Task description
Output only the lines below that start at the line containing "for n in (2 * s - 2, 2" and end at the line containing "-451,14 +457,16 @@", with both ends kept.

** Opening Input data block **

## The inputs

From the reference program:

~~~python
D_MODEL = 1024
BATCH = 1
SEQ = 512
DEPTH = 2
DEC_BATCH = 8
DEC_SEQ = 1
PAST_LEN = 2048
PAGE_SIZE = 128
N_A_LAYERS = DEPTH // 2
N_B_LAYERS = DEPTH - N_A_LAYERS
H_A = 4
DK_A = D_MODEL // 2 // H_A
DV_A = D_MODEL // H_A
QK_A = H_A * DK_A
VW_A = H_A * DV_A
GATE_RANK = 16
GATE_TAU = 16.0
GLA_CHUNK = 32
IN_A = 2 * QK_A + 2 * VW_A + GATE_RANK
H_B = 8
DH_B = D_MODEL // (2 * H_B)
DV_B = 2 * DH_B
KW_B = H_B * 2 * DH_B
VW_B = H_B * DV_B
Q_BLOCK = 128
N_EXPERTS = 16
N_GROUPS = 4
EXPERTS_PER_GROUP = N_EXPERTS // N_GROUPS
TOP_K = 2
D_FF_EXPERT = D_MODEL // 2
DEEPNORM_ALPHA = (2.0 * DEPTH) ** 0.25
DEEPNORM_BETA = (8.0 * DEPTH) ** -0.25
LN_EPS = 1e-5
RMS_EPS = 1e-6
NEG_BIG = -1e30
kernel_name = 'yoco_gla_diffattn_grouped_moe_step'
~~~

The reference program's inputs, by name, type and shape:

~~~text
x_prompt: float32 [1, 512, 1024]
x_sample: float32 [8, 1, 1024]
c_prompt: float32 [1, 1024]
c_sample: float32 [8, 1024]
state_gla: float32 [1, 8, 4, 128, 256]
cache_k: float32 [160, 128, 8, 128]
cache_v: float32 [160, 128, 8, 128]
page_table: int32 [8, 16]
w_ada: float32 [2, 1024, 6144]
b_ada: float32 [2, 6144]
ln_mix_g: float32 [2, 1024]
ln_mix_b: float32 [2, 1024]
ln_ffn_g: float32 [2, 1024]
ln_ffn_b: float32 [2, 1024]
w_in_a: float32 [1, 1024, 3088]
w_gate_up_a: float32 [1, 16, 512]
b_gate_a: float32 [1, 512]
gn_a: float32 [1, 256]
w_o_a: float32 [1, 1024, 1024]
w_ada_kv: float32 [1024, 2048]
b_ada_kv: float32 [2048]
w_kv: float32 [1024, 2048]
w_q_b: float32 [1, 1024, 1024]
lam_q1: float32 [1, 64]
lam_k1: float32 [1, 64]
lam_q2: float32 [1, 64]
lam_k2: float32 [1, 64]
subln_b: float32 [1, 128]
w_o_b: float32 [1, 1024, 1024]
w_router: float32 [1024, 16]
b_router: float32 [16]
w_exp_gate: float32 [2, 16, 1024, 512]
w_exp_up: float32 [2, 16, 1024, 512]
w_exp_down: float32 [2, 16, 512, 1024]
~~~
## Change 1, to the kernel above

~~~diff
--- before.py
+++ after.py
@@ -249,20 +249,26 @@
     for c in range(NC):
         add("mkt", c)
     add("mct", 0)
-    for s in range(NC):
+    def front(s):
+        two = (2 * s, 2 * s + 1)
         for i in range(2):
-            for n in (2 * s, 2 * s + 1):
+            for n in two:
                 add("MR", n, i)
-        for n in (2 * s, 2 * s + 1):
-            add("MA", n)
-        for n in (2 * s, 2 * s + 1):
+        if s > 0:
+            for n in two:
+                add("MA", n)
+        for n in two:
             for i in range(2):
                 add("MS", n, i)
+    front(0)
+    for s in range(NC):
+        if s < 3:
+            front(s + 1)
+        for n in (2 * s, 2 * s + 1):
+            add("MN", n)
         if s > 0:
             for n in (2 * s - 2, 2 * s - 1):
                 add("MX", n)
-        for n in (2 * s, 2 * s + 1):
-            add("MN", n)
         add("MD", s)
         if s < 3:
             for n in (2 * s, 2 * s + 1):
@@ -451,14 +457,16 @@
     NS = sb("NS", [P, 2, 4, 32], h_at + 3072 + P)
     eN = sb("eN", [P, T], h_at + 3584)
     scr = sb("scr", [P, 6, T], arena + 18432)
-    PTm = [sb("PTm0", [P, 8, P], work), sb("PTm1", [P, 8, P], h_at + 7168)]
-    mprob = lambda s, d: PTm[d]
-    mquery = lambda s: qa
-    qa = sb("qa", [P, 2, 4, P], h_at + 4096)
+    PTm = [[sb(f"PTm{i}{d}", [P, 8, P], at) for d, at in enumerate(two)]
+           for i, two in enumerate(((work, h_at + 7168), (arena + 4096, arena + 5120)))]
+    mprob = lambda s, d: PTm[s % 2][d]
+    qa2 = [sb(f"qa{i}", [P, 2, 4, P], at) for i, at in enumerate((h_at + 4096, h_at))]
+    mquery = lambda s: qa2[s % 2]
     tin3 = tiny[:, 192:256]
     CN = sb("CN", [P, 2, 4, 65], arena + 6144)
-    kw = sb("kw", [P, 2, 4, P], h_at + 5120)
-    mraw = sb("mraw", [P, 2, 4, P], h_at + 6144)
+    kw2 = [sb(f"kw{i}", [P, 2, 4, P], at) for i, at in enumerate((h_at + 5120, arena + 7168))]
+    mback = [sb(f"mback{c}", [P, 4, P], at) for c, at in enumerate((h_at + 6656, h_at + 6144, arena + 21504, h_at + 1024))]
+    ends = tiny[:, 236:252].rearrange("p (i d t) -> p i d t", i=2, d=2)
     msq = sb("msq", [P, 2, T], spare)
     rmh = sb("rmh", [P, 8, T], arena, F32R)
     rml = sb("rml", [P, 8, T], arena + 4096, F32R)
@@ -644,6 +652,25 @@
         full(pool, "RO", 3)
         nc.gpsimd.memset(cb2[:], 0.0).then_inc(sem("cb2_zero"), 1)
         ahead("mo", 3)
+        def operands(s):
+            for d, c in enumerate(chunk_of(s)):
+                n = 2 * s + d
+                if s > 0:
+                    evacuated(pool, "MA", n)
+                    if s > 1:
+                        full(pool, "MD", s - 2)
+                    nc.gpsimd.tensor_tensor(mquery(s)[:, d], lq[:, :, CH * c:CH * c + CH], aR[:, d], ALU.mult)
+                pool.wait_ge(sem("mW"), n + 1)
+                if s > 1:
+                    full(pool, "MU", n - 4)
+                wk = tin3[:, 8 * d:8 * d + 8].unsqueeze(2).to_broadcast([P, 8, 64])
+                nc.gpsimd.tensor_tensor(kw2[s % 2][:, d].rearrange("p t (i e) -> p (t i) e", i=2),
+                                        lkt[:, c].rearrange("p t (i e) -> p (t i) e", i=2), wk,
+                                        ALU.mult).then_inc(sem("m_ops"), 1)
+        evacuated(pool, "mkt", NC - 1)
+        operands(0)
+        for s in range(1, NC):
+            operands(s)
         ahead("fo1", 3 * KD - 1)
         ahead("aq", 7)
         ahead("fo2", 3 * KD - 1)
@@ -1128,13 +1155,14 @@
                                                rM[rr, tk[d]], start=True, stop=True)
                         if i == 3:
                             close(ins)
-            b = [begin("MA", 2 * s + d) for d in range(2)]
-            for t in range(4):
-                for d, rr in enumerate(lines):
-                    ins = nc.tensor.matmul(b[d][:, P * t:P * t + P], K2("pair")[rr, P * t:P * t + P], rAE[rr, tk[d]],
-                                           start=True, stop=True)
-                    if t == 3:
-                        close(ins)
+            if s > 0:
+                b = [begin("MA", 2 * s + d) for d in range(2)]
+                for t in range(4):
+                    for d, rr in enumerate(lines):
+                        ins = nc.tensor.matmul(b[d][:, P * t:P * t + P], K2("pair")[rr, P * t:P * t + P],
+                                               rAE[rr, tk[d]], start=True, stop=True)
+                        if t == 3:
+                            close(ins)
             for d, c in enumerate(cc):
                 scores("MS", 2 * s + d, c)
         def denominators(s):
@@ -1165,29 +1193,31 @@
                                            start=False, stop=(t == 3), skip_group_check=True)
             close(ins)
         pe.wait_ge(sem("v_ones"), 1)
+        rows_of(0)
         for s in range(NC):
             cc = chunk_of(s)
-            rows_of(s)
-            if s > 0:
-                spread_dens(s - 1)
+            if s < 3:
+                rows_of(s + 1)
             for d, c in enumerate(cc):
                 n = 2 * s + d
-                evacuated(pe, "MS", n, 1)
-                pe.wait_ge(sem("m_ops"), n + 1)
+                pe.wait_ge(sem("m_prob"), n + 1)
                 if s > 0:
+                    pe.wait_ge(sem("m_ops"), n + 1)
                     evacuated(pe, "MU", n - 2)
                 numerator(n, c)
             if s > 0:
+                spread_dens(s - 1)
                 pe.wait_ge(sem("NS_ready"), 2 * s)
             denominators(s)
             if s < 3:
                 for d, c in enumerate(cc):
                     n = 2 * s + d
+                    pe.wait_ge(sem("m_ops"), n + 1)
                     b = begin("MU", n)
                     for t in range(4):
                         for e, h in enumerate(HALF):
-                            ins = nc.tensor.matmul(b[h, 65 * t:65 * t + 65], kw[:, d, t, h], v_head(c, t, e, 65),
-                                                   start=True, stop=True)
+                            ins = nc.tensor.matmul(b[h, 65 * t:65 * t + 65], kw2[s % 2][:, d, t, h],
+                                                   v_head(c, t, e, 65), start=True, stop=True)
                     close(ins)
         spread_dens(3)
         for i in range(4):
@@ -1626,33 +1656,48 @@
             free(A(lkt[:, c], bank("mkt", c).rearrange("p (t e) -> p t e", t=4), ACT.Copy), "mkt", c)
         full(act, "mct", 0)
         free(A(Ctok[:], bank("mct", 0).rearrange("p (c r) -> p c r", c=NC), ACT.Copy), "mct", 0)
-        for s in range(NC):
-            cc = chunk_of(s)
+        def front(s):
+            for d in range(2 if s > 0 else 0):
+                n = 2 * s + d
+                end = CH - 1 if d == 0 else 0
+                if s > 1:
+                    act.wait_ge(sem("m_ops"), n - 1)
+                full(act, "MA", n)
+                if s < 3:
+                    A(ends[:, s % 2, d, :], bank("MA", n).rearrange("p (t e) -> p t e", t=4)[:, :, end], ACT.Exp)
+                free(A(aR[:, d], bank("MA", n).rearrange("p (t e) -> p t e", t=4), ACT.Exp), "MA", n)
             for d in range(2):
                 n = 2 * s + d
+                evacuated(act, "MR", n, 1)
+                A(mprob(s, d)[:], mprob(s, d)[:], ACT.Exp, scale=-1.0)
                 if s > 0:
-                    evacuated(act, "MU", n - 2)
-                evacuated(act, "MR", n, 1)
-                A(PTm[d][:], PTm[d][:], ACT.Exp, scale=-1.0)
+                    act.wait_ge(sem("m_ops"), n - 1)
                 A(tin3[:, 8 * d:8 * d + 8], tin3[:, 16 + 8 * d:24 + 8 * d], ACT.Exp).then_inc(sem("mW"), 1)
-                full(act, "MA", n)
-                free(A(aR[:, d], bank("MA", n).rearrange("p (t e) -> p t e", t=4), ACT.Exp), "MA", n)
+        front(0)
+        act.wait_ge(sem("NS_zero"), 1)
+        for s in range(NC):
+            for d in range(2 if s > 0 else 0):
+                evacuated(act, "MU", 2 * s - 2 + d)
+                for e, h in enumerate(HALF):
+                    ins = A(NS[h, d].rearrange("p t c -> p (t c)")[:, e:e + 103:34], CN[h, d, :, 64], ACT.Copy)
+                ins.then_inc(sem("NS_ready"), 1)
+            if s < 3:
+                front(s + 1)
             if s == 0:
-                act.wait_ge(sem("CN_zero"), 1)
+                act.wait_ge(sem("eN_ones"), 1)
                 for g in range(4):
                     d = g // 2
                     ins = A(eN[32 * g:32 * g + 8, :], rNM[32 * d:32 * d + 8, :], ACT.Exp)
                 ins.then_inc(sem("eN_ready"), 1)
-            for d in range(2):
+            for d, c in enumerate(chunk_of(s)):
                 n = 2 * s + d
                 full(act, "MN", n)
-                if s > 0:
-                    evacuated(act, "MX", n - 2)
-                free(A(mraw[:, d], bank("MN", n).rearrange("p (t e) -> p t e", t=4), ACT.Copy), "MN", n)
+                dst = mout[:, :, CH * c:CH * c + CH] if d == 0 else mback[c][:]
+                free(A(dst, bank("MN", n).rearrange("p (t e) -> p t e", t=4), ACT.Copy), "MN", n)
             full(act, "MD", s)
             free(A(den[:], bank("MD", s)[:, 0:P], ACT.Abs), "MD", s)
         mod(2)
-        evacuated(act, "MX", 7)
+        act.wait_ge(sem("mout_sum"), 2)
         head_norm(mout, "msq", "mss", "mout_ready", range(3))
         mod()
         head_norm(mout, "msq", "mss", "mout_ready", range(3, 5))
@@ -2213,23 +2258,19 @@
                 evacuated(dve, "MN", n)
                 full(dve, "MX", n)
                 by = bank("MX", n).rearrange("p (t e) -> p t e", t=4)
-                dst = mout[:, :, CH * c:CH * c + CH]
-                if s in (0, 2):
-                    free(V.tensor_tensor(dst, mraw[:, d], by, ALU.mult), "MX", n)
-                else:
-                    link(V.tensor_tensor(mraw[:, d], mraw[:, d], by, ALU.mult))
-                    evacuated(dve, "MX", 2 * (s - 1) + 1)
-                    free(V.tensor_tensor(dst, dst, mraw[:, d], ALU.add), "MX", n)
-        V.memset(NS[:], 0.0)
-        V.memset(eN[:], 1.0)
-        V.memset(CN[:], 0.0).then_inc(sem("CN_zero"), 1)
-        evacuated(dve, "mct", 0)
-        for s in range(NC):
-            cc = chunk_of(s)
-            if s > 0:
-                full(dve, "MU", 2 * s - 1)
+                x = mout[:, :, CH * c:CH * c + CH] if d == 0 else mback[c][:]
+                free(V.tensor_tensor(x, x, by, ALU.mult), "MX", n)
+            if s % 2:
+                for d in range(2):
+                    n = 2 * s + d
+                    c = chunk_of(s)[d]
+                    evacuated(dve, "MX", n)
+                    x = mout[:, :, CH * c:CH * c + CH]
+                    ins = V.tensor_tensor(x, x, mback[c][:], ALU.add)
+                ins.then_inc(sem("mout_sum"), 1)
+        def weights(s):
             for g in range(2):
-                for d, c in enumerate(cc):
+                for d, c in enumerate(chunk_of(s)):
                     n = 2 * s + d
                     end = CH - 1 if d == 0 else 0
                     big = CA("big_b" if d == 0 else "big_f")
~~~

** Closing Input data block **
** Opening Input data block **

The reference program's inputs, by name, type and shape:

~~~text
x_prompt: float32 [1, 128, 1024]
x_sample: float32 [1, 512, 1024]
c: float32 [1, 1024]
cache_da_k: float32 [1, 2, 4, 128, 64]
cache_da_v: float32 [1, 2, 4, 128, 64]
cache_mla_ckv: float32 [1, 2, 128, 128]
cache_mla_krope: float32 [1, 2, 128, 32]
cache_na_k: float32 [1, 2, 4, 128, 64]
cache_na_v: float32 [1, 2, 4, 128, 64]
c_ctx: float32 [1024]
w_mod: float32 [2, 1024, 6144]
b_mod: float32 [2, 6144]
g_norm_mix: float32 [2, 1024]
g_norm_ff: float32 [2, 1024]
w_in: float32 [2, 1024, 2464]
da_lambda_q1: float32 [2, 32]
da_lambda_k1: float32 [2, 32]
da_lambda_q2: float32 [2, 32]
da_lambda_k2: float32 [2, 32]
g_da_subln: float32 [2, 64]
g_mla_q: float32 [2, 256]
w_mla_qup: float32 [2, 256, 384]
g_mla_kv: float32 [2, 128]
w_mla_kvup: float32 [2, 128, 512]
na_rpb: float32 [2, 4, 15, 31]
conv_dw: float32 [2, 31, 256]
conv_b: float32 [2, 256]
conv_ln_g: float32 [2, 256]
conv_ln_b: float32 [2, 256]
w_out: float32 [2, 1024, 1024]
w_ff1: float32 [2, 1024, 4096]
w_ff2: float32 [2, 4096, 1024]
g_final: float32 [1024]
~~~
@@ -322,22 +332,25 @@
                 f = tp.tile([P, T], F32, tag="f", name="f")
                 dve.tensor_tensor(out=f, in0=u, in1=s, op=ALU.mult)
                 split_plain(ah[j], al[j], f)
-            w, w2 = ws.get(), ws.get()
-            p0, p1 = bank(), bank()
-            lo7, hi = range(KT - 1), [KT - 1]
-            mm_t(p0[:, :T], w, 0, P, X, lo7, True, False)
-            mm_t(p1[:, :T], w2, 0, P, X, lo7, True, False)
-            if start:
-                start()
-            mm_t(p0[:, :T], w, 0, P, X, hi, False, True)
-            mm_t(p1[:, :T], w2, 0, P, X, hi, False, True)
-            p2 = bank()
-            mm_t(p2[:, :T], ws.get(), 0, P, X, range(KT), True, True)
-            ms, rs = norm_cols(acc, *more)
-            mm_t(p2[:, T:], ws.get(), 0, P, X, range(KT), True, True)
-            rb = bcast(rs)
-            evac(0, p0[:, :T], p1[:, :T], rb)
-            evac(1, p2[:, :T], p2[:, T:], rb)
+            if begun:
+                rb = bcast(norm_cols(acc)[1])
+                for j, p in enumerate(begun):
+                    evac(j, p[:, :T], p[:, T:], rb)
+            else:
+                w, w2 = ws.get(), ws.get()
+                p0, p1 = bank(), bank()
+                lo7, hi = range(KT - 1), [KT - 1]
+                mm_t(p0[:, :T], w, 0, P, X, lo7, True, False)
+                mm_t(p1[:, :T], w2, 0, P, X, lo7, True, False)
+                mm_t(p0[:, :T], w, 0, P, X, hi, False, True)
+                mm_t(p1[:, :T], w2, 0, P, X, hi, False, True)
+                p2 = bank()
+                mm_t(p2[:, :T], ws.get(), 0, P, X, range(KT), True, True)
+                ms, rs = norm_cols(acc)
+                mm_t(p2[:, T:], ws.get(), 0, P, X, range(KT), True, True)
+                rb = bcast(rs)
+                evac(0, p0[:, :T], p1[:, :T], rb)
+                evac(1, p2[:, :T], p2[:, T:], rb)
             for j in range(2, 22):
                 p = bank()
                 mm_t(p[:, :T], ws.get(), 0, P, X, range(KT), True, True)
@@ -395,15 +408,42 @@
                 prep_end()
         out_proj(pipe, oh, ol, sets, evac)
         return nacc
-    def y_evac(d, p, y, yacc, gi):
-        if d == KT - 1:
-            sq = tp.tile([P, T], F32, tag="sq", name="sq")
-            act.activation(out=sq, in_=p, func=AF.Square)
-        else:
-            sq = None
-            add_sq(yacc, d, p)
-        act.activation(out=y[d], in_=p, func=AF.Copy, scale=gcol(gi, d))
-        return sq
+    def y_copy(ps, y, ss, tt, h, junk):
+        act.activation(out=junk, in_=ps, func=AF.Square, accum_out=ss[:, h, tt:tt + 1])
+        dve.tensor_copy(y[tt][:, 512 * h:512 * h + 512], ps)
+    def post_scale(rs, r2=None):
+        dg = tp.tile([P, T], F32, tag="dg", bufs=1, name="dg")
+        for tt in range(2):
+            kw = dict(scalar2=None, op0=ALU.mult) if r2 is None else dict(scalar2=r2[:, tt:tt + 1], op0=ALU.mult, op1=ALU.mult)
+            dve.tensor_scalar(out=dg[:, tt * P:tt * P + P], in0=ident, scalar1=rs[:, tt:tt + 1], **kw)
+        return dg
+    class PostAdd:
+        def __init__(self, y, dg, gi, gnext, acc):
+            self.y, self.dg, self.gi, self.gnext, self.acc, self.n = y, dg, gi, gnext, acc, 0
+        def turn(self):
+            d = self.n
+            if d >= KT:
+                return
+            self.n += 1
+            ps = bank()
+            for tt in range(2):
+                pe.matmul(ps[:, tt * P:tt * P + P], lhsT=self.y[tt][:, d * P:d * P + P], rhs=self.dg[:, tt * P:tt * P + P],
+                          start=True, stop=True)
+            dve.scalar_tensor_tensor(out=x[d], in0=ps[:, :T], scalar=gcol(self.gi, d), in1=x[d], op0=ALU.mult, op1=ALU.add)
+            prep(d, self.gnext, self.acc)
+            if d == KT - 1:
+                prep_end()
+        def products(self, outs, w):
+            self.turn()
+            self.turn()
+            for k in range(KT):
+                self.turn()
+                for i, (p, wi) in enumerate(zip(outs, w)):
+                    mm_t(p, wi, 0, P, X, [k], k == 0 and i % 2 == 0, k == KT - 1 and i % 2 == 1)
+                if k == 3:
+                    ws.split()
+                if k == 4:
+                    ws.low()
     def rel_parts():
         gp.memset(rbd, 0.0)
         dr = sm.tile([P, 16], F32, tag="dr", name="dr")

** Closing Input data block **

The completed task
             for n in (2 * s - 2, 2 * s - 1):
                 add("MX", n)
-        for n in (2 * s, 2 * s + 1):
-            add("MN", n)
         add("MD", s)
         if s < 3:
             for n in (2 * s, 2 * s + 1):
@@ -451,14 +457,16 @@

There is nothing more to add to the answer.